| ASSIGNMENT |
Find how many lines in the data below mention "version". Give the number only.

*** RECORD EXTRACTS ***

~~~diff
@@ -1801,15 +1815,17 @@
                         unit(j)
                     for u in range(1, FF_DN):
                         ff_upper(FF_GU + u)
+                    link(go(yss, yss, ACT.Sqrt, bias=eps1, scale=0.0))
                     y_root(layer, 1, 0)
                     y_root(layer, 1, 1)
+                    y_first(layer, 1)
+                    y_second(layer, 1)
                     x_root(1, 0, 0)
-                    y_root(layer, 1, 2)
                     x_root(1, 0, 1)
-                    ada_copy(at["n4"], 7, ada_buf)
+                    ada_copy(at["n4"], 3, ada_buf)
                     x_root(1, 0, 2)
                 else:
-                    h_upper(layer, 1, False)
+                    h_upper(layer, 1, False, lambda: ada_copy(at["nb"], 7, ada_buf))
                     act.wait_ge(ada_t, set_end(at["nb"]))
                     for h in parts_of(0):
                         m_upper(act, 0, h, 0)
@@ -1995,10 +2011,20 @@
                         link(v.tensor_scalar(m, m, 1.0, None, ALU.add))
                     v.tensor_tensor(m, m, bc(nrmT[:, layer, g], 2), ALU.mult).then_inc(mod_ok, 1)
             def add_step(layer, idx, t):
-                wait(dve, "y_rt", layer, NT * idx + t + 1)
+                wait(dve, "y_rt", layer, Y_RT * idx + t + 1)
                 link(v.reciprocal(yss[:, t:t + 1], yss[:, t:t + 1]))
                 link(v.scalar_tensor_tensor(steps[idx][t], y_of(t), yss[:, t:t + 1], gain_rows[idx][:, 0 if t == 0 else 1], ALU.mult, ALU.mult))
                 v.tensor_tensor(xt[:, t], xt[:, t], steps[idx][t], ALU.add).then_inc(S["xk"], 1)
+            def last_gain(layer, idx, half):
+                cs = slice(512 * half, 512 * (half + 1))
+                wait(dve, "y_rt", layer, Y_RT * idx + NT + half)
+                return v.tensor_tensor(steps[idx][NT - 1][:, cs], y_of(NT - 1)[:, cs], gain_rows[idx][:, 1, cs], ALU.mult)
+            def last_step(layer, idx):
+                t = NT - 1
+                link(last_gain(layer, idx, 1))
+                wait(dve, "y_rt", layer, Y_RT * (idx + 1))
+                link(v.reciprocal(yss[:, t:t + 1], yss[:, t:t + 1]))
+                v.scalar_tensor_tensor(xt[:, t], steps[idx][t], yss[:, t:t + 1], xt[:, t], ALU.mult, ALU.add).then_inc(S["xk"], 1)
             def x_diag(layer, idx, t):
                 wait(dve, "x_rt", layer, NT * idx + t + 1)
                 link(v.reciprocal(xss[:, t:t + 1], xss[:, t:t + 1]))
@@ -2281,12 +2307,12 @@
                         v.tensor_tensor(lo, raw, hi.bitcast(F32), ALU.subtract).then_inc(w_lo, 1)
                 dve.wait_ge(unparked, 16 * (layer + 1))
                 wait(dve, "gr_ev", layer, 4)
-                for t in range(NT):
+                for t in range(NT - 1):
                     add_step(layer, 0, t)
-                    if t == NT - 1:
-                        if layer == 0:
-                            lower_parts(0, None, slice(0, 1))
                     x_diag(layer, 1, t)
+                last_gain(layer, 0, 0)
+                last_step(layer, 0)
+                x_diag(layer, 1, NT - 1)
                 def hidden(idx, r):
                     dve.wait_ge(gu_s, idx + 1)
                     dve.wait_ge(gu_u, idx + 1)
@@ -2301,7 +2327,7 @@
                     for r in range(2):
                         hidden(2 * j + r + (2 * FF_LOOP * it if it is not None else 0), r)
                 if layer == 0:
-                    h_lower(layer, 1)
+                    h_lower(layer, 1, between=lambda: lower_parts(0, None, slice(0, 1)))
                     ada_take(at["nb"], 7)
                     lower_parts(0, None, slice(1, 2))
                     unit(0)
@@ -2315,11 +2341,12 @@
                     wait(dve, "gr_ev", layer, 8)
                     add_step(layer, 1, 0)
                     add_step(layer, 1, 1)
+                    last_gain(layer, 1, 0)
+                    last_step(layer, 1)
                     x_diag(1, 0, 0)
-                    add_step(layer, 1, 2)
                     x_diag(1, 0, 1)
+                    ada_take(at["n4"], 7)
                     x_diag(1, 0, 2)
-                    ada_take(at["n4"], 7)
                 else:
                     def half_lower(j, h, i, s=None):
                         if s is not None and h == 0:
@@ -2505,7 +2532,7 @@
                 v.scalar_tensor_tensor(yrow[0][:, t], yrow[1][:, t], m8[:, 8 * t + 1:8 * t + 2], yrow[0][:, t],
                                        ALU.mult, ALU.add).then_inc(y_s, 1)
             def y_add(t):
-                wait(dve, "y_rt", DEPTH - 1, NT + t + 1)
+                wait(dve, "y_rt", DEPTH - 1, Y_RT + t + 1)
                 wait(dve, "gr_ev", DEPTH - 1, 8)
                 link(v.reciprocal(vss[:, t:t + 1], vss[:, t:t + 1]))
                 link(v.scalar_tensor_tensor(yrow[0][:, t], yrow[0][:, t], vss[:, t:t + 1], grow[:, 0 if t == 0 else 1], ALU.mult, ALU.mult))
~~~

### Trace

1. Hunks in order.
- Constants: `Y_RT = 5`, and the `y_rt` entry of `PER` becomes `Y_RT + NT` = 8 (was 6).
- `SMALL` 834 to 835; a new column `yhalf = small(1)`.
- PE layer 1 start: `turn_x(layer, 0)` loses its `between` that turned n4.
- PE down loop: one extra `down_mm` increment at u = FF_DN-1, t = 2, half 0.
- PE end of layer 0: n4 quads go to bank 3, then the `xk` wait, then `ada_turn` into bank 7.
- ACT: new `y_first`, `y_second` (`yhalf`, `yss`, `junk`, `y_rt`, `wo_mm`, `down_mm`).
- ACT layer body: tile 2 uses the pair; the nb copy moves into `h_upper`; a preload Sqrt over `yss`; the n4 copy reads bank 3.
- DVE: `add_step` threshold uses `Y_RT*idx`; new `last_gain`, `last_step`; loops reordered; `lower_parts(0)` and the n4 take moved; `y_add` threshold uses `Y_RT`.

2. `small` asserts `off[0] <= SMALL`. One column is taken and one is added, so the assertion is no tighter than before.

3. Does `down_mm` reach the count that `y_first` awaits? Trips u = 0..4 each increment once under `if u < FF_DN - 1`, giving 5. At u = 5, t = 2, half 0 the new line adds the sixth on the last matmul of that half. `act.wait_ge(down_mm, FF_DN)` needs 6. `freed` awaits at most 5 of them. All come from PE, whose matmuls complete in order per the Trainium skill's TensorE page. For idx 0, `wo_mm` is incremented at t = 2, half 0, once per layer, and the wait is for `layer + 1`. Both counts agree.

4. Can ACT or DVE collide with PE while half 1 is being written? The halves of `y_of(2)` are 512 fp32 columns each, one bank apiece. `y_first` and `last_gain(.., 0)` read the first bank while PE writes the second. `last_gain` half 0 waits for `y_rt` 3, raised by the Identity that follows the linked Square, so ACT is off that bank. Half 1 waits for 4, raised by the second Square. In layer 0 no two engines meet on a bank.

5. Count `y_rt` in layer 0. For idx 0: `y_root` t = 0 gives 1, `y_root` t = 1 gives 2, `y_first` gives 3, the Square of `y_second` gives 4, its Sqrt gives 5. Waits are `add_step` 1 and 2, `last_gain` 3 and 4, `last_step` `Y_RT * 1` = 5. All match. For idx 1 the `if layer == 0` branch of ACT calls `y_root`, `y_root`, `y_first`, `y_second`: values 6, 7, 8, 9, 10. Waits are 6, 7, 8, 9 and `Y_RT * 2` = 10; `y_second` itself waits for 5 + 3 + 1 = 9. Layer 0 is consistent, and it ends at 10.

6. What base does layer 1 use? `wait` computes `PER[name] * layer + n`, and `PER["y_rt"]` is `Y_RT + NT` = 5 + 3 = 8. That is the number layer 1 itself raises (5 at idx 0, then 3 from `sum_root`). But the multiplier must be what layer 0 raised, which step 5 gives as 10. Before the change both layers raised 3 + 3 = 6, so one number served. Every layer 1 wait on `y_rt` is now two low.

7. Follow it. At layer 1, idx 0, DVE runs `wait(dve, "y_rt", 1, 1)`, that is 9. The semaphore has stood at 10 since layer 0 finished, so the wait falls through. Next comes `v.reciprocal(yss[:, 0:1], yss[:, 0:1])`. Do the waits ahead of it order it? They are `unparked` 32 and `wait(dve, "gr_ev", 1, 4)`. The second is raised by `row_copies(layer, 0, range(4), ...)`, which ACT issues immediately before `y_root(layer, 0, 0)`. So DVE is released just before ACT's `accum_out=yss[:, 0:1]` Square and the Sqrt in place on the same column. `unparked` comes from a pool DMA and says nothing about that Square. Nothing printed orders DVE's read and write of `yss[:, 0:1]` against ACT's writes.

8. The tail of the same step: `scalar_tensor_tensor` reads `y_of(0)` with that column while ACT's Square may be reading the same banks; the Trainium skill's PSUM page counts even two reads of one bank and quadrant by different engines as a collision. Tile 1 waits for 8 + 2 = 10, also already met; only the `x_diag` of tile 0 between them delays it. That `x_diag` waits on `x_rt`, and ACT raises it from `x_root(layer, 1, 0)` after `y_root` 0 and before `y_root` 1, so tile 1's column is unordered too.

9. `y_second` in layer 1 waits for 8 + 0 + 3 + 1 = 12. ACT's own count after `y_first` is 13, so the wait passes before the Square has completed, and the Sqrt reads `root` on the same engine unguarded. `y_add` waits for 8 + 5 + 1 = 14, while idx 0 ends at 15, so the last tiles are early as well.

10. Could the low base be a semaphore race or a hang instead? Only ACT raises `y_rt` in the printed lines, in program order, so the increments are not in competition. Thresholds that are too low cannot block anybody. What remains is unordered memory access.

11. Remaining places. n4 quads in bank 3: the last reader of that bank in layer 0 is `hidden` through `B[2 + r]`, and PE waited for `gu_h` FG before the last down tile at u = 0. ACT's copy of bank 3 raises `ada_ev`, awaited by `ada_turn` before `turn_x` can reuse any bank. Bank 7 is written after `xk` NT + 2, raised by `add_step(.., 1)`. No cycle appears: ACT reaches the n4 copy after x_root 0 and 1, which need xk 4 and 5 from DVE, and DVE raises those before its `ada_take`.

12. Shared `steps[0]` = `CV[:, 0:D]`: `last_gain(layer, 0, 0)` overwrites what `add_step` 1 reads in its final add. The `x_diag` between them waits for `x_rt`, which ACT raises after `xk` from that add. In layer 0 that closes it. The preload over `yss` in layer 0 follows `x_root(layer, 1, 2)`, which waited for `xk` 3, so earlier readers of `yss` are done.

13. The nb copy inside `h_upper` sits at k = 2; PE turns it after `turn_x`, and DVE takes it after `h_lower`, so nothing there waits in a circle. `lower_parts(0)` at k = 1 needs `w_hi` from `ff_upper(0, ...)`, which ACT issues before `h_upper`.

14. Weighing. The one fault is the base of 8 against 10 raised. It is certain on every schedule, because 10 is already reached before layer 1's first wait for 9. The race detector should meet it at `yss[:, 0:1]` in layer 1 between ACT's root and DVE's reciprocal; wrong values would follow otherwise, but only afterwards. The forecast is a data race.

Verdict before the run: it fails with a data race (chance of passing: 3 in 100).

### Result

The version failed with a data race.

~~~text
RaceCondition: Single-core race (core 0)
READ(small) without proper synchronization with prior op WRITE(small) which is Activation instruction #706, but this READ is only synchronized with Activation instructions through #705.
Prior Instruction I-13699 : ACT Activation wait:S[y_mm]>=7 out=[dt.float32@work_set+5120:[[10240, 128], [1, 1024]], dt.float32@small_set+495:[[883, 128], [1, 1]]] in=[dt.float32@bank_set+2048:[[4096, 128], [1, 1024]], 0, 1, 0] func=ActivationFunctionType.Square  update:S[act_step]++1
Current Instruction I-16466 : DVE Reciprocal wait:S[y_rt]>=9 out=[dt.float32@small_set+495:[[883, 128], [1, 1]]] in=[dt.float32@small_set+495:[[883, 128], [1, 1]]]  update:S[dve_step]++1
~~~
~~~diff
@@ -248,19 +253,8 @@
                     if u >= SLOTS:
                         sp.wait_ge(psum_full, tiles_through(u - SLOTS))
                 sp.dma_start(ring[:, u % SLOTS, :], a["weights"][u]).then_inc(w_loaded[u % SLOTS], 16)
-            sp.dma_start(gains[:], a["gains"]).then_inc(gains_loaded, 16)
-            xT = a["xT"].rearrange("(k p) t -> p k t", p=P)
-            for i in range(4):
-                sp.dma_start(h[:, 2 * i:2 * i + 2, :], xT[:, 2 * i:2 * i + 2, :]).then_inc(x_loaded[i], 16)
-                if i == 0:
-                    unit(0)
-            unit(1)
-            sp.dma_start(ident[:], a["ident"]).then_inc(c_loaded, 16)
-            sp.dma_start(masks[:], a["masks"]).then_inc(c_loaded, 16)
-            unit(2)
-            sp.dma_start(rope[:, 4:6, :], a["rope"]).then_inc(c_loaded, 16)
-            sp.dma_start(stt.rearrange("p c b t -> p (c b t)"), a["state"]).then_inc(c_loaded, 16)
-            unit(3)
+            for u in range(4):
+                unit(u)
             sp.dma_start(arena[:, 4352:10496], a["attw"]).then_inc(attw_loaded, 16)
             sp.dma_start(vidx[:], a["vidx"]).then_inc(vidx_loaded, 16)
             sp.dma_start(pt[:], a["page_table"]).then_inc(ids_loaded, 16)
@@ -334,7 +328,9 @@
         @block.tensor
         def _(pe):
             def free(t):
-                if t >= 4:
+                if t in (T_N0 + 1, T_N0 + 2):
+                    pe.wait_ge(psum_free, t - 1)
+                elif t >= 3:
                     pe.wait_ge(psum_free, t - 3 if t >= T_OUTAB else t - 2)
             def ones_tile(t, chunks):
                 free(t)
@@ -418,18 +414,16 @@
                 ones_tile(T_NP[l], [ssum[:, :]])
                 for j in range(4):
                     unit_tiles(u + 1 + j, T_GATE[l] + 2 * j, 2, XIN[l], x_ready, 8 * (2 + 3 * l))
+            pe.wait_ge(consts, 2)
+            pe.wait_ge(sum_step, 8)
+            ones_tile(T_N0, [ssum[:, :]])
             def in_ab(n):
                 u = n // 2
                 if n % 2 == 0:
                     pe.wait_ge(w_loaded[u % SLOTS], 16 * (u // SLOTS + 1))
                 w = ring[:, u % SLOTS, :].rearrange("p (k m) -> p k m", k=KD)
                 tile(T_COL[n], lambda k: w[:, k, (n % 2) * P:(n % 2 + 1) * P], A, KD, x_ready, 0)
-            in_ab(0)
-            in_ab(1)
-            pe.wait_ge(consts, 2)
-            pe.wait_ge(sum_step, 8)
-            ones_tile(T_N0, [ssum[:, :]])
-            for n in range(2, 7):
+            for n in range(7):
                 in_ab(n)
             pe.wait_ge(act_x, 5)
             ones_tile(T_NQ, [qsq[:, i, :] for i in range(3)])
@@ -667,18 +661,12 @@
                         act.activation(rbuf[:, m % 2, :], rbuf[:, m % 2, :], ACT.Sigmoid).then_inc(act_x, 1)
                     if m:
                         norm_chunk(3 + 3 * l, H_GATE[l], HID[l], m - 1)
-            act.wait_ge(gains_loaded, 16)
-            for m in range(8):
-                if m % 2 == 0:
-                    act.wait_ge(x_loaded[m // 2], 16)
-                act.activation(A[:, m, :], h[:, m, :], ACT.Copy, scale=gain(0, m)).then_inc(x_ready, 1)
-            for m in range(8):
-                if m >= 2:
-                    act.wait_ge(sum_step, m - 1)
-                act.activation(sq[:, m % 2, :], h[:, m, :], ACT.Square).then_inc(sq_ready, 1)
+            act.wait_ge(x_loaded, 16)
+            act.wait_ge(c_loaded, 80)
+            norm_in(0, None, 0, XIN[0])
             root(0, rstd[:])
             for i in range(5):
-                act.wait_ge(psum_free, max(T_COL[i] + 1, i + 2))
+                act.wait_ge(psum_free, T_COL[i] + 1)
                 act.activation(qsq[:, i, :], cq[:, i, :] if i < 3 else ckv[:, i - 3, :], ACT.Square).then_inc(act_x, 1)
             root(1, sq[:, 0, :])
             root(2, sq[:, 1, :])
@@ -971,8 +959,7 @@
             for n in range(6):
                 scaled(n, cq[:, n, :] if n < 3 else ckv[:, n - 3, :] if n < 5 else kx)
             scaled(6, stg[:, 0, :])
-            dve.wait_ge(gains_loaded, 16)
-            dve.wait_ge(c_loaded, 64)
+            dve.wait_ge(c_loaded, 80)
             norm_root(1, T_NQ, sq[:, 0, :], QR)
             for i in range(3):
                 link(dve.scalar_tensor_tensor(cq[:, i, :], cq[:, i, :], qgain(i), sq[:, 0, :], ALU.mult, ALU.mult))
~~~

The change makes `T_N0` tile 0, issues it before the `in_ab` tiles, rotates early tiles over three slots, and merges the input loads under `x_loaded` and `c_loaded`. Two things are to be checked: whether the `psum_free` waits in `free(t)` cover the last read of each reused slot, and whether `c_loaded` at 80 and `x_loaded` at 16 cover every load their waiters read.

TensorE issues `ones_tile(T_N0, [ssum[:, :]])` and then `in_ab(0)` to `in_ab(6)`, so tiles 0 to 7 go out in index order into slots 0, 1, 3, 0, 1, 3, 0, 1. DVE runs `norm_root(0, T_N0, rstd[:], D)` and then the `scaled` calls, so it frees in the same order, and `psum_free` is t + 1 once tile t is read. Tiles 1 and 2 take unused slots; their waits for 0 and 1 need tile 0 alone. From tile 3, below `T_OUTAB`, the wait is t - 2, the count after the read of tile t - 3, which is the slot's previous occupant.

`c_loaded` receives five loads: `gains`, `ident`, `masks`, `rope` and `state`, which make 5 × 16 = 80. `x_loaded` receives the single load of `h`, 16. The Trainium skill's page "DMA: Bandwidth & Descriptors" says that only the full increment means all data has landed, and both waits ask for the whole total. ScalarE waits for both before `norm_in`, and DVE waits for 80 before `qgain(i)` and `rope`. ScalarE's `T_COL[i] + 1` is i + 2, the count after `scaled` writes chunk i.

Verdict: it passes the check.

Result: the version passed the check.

*** End of RECORD EXTRACTS ***

| ANSWER TO THIS EXERCISE |
2